___ Exercise materials
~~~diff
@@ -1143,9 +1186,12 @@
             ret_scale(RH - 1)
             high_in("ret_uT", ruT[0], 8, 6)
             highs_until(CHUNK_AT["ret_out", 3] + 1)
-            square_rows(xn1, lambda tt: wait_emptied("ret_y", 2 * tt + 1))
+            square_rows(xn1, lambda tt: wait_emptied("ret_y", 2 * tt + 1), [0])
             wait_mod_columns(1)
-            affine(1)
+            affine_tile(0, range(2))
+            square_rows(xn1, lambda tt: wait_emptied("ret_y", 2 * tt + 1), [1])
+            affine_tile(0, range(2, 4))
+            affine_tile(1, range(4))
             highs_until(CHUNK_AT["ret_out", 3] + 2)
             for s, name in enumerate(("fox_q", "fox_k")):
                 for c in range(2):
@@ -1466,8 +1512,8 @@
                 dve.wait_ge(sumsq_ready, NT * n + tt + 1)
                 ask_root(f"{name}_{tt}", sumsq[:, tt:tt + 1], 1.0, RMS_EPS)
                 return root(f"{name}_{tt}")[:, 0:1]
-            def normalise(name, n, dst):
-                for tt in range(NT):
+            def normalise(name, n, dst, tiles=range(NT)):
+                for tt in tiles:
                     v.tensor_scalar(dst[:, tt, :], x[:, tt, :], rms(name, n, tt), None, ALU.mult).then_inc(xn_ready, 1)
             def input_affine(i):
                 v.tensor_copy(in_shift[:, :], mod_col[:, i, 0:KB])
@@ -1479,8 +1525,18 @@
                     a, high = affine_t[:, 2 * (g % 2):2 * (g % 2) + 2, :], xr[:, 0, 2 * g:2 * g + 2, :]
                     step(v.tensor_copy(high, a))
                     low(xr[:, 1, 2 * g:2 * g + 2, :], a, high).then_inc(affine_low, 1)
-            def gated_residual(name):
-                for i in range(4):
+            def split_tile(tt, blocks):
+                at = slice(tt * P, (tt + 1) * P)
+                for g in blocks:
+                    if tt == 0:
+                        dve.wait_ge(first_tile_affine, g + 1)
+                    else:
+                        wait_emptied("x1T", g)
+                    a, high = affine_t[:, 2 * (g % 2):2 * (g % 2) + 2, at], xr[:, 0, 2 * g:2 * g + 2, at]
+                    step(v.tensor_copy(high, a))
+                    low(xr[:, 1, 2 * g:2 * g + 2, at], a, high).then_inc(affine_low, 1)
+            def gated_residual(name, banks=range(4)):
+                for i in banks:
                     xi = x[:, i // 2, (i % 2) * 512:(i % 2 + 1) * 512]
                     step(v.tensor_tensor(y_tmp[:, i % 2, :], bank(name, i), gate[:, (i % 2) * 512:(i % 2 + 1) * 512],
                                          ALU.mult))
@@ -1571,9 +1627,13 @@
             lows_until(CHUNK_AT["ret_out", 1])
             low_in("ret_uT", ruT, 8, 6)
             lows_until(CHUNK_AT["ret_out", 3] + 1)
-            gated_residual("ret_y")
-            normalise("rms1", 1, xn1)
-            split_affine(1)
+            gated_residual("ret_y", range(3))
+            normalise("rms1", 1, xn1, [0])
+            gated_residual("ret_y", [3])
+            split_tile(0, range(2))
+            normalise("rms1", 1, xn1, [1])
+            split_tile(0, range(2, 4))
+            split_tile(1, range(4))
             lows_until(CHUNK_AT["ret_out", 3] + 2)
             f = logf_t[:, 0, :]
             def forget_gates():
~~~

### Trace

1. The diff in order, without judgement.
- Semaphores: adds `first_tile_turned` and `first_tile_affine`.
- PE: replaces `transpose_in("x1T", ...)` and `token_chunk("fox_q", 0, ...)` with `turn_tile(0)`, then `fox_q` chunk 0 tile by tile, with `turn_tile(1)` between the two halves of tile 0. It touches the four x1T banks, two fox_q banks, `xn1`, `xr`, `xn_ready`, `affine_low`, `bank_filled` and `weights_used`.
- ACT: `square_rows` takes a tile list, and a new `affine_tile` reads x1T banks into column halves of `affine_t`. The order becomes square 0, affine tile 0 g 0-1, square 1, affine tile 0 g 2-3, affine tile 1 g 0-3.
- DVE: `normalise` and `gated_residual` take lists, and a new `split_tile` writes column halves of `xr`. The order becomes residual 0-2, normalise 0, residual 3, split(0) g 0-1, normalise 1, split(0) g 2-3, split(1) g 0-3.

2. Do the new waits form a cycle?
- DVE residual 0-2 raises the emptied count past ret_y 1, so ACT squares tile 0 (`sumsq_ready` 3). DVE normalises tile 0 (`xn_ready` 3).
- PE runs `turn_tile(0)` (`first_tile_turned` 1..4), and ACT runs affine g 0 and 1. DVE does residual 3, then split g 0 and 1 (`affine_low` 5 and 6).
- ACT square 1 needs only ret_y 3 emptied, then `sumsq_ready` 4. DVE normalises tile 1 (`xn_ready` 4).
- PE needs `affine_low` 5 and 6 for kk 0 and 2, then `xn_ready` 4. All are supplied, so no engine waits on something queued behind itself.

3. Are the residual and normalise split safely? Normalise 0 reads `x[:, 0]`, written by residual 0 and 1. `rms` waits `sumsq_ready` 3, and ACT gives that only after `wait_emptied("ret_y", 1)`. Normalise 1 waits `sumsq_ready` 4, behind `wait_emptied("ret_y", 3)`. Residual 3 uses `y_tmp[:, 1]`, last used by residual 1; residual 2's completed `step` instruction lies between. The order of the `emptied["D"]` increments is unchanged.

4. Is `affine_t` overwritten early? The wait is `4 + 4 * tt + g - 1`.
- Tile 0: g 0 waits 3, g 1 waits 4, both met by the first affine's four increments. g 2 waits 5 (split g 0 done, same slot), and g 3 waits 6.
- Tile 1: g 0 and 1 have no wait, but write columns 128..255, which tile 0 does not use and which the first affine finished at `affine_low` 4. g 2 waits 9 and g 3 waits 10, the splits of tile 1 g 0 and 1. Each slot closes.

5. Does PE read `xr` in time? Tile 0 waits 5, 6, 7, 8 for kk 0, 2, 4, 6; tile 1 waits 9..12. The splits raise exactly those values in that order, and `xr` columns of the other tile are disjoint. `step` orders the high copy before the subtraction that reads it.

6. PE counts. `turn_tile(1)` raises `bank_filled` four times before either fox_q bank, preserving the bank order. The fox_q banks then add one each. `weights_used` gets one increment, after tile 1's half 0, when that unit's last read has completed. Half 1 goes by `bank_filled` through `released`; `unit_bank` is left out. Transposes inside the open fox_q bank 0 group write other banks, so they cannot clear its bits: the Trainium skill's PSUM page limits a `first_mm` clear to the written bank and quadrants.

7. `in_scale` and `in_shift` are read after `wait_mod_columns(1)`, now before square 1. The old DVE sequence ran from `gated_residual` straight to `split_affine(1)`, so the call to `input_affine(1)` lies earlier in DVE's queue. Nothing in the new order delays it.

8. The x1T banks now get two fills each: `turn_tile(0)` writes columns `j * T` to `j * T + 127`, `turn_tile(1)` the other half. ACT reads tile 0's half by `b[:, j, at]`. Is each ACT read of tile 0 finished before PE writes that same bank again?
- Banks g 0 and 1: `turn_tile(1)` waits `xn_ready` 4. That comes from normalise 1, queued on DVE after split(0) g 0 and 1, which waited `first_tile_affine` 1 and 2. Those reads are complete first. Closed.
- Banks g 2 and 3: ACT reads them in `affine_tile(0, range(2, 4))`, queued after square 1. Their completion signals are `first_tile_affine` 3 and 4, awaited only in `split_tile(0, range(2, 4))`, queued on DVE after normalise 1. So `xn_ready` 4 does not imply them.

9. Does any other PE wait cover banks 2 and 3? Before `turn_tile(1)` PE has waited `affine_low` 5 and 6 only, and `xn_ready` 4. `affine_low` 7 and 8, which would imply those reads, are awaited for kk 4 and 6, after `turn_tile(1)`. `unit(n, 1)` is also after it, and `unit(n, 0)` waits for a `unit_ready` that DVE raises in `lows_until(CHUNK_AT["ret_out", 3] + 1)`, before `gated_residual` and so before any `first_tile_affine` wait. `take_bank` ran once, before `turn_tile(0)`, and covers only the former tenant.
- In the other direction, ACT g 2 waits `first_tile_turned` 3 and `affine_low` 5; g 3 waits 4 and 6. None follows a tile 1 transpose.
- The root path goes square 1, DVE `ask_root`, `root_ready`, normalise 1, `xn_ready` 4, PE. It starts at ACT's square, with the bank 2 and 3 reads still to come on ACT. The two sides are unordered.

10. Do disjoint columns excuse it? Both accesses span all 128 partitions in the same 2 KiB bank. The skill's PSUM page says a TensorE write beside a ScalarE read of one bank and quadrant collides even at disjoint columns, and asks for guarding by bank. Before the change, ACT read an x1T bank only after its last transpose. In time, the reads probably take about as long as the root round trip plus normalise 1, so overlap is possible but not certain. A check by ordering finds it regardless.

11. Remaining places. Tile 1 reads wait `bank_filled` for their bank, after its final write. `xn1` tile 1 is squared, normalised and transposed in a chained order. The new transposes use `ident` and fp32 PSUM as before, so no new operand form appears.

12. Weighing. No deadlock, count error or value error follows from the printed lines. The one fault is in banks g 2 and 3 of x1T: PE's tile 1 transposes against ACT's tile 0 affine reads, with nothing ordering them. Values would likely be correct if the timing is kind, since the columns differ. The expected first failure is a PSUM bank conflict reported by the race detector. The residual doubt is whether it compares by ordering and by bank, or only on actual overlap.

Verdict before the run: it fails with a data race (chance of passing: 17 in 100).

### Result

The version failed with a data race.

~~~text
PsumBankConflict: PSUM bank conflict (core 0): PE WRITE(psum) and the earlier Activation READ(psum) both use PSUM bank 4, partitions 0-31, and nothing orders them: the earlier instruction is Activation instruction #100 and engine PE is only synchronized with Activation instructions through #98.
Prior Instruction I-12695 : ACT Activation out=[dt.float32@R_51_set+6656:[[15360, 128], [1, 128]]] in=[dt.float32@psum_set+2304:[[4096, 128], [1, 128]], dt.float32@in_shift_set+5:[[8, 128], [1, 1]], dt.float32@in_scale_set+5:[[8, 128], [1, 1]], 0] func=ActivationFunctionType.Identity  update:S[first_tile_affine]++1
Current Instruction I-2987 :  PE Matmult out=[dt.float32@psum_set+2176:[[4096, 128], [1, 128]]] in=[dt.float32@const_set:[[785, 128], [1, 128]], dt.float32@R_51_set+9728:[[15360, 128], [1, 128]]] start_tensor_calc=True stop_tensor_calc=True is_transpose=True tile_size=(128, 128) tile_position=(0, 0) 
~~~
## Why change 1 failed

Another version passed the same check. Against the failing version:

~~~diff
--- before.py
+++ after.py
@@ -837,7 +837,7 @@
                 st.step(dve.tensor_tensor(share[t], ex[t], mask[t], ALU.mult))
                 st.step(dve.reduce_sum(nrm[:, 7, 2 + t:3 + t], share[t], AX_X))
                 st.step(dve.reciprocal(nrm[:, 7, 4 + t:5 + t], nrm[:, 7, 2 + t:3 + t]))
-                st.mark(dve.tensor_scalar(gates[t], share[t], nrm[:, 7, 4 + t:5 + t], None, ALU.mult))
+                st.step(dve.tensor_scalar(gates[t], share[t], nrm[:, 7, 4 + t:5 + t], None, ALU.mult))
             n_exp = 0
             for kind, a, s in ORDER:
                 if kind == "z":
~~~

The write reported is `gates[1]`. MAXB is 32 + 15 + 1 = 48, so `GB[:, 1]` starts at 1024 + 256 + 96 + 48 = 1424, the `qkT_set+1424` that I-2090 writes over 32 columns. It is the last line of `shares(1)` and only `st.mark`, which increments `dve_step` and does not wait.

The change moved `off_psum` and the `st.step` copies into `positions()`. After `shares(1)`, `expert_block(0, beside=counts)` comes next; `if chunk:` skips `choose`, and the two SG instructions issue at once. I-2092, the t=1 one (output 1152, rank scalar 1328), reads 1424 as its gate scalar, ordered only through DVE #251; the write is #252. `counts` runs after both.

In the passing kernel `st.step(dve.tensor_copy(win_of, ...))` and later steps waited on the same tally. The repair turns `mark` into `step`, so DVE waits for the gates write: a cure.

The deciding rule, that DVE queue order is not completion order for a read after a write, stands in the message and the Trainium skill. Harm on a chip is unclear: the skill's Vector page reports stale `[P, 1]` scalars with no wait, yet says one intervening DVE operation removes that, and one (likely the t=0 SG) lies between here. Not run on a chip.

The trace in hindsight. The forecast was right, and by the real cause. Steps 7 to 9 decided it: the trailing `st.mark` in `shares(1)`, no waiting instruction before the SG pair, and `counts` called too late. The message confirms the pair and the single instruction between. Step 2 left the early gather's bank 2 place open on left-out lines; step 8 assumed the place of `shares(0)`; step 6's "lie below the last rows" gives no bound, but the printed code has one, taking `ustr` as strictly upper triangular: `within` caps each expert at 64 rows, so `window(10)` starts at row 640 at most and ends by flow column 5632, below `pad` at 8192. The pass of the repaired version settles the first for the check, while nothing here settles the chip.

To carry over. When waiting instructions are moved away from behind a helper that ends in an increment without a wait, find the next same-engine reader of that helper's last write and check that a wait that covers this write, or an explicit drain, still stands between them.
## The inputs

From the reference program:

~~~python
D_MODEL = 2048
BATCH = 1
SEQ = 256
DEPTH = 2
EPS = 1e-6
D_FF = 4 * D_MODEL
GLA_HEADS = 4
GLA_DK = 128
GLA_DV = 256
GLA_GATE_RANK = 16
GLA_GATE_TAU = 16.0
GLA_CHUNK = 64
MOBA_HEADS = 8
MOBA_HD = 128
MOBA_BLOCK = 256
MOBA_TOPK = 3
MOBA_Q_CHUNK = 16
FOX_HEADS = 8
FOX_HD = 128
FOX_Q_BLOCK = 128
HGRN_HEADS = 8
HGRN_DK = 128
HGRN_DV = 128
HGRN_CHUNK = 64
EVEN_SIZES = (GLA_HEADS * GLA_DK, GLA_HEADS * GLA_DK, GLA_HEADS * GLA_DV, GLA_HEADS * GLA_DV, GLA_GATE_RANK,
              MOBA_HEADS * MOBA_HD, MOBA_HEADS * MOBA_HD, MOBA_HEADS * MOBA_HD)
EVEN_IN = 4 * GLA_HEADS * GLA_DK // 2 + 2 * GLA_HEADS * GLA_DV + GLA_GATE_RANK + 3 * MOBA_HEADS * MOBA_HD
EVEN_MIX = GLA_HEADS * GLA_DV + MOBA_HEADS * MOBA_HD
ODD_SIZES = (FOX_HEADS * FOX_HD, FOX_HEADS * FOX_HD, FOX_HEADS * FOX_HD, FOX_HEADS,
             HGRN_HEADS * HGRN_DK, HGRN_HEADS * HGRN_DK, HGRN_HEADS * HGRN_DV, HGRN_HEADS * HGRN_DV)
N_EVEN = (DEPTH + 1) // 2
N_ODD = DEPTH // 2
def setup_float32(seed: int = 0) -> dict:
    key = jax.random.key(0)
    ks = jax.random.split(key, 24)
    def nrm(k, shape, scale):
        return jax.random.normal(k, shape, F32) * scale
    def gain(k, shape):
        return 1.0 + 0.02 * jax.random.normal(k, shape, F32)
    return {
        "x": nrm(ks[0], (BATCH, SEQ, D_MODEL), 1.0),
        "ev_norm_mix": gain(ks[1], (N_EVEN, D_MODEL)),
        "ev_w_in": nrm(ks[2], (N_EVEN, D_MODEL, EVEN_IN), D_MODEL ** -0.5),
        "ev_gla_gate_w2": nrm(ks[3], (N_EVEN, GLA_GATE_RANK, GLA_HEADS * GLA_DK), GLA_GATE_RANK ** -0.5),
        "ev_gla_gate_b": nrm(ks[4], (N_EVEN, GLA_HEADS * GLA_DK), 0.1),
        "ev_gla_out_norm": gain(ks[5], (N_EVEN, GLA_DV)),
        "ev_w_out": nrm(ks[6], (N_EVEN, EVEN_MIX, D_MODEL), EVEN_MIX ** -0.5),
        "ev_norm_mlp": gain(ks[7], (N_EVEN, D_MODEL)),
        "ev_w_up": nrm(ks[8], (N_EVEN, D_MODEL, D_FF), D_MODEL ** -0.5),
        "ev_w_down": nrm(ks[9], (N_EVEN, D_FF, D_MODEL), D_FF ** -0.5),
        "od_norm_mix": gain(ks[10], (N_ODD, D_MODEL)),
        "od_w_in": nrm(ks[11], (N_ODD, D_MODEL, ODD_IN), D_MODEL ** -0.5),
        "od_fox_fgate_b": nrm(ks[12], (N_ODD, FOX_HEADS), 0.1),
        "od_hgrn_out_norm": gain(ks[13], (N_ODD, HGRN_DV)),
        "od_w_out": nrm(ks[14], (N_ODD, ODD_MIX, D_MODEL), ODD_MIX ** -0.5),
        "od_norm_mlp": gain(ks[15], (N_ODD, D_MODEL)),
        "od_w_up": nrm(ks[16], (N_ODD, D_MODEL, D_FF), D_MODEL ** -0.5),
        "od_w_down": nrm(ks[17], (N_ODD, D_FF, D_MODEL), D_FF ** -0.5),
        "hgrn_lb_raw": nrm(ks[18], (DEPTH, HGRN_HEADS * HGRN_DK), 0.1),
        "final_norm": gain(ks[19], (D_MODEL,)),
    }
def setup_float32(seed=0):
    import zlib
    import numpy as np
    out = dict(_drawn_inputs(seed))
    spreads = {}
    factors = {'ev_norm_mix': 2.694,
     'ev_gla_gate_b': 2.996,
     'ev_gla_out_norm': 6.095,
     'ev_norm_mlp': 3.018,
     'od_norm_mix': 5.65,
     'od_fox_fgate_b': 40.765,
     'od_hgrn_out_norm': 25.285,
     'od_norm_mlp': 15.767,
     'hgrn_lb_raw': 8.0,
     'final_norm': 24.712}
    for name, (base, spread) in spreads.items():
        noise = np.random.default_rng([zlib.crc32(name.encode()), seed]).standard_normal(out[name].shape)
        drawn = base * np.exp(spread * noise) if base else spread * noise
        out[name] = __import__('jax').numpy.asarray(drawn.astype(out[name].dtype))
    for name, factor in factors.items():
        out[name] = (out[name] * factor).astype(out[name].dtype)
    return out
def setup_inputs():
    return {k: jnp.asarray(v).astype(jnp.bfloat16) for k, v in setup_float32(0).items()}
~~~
______
When a line in the material above includes the word "data", copy that line.

● **Final answer**:
Verdict before the run: it fails with a data race (chance of passing: 17 in 100).
The version failed with a data race.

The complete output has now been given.